### Given data
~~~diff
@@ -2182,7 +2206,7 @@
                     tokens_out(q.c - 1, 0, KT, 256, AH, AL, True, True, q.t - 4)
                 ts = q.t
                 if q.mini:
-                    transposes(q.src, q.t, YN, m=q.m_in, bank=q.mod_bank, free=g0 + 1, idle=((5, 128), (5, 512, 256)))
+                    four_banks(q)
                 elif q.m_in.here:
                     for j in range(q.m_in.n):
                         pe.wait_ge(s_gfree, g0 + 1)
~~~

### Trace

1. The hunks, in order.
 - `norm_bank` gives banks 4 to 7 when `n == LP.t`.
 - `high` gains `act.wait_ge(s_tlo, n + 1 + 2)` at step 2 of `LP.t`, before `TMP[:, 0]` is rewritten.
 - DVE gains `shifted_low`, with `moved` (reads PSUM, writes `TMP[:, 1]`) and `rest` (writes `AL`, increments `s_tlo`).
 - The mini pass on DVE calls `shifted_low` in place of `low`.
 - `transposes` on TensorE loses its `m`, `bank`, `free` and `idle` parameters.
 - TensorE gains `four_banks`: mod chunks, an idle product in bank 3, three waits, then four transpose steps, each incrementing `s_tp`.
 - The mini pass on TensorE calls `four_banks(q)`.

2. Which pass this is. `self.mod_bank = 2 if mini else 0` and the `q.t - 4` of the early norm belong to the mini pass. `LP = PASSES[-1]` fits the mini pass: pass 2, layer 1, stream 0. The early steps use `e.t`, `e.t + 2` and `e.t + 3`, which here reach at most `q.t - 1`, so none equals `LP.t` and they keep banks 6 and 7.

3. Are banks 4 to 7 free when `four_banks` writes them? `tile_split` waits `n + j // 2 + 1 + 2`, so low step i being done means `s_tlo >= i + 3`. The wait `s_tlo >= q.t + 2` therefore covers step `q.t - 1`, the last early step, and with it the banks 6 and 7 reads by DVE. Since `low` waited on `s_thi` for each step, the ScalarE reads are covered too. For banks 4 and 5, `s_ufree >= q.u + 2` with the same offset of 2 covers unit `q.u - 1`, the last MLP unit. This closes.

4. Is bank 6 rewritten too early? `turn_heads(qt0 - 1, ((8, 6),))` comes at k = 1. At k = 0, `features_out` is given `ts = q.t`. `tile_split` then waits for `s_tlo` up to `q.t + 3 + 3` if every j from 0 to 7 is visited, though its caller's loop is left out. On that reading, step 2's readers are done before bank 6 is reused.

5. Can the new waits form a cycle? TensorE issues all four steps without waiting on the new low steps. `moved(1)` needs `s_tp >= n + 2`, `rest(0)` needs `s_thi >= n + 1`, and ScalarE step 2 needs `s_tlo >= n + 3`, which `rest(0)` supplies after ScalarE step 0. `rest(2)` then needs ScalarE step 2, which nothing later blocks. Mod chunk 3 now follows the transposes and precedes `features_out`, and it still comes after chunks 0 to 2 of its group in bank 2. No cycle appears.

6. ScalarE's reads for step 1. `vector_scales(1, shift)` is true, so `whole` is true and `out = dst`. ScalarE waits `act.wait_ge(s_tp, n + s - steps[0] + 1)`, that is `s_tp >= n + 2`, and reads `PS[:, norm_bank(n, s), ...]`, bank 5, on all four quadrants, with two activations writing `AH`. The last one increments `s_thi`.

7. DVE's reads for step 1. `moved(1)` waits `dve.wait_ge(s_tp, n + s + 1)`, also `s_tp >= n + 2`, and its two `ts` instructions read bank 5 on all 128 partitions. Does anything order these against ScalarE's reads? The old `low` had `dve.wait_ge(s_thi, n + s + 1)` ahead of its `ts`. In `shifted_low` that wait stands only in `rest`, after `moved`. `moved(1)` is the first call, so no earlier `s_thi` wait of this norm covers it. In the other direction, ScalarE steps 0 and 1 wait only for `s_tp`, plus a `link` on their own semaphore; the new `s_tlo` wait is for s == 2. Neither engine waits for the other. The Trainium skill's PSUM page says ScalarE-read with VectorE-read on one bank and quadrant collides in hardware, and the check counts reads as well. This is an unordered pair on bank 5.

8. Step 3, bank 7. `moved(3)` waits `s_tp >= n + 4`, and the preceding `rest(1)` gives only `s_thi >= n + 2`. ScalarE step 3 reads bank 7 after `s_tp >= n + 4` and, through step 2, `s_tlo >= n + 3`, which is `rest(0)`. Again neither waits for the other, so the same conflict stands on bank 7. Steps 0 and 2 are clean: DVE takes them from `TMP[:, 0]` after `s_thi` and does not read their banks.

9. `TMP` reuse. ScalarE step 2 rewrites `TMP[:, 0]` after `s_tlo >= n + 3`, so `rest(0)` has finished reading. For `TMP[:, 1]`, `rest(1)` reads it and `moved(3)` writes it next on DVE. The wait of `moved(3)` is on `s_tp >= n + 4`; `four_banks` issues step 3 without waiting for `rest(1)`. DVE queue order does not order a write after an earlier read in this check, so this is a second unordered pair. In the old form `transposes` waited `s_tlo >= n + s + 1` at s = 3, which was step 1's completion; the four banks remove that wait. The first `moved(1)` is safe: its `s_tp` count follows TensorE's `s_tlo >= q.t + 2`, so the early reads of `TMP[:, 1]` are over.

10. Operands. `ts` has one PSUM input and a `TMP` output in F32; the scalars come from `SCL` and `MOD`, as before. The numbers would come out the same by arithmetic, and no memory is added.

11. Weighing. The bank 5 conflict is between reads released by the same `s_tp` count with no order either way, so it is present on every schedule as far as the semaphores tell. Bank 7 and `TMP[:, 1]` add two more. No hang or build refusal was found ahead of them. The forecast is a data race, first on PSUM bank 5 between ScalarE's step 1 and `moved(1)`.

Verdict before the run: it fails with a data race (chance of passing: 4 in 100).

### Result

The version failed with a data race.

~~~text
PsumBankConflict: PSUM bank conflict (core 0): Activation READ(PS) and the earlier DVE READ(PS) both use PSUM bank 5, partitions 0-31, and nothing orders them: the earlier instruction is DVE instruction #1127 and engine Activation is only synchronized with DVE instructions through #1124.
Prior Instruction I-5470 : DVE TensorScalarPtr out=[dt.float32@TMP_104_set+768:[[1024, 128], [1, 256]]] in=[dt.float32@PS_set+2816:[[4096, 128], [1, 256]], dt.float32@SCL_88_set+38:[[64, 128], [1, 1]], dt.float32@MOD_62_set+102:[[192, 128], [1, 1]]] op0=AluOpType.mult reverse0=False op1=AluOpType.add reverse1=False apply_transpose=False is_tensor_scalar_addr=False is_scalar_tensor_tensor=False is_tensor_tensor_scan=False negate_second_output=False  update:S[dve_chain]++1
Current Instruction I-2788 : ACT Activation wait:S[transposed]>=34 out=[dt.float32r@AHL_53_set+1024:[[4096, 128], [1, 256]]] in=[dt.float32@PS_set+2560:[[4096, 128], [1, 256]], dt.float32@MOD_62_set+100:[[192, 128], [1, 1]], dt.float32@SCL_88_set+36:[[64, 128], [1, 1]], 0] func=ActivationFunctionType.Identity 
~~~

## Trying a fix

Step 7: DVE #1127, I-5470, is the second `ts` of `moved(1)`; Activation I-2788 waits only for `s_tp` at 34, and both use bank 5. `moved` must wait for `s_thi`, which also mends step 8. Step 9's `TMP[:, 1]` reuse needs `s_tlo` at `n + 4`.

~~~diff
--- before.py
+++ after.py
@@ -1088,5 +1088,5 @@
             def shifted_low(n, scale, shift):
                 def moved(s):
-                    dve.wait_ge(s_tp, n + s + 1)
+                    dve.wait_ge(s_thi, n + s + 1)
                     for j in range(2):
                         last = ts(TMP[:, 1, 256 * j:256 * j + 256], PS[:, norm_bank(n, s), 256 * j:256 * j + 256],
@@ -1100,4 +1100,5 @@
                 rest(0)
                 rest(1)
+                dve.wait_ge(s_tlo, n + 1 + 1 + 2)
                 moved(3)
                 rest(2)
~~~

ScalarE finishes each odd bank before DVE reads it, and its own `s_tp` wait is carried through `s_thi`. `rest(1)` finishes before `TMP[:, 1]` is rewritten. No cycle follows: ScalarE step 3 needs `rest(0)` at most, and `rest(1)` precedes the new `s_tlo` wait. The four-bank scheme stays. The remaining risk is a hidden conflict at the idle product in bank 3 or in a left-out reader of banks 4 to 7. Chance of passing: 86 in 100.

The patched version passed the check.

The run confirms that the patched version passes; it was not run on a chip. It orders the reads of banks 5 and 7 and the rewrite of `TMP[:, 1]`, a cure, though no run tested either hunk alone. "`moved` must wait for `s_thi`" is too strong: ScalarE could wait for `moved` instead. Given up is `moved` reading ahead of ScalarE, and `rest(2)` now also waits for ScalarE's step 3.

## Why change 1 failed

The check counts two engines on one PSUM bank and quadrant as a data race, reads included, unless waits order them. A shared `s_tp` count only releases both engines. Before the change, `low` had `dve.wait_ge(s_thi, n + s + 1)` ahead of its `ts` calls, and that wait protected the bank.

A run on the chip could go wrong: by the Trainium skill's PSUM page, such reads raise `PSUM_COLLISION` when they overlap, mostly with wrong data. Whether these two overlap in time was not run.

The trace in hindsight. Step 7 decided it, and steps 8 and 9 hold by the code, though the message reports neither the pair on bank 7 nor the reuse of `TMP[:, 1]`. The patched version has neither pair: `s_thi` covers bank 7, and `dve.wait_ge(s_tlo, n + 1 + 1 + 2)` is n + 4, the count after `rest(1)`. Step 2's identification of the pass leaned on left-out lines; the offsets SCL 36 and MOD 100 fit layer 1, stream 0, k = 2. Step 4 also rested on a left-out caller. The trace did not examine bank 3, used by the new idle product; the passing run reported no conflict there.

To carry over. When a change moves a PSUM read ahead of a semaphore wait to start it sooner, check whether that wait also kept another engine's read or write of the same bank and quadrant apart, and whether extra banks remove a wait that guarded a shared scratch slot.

### Work instruction
Begin with the line that has "1. The hunks, in order." in the listing above and end after the line that has "at step 2 of"; output those lines exactly.

### Task response
1. The hunks, in order.
 - `norm_bank` gives banks 4 to 7 when `n == LP.t`.
 - `high` gains `act.wait_ge(s_tlo, n + 1 + 2)` at step 2 of `LP.t`, before `TMP[:, 0]` is rewritten.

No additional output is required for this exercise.